What is needed ▸
For every line in the listing below that contains the word "SPLITS", add one to the tally. State the final number and nothing else.
──────── Raw data
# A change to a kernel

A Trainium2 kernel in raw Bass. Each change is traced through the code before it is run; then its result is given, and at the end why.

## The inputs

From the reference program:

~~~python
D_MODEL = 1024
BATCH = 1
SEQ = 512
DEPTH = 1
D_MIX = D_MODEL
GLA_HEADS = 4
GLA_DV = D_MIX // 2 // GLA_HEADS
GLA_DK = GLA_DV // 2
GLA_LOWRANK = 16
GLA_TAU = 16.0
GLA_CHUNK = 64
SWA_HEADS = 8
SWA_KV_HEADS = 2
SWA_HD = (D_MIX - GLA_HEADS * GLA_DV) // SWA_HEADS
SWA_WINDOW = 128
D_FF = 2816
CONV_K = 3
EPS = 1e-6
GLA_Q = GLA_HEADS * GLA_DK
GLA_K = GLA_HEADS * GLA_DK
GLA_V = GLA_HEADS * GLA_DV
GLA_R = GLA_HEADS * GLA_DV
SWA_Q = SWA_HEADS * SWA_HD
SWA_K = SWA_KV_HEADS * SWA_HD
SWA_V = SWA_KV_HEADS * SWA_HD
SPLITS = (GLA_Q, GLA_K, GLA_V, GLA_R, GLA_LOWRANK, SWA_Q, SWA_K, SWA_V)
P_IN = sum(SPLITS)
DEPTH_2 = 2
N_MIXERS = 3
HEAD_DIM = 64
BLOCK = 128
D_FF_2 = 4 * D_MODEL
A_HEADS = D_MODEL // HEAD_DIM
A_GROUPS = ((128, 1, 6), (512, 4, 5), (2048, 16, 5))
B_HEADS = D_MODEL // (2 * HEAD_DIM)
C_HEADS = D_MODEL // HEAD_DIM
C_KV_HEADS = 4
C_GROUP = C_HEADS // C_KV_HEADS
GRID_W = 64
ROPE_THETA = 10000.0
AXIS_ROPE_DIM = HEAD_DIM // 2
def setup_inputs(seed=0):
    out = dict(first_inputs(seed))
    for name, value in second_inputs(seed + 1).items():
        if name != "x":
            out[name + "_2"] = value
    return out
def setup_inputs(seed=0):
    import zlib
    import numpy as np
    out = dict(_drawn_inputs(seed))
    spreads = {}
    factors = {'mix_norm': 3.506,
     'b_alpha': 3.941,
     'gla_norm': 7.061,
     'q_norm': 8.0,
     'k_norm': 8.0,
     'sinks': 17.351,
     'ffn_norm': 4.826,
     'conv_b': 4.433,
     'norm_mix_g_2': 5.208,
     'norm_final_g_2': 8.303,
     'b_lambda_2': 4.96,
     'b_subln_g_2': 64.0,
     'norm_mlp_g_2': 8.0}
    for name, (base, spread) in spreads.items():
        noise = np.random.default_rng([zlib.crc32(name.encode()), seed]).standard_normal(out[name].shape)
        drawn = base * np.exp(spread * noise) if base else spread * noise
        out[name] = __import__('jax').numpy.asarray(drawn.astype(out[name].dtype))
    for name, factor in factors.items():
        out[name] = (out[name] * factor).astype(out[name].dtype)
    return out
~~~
────────────────
Expected answer ▸
2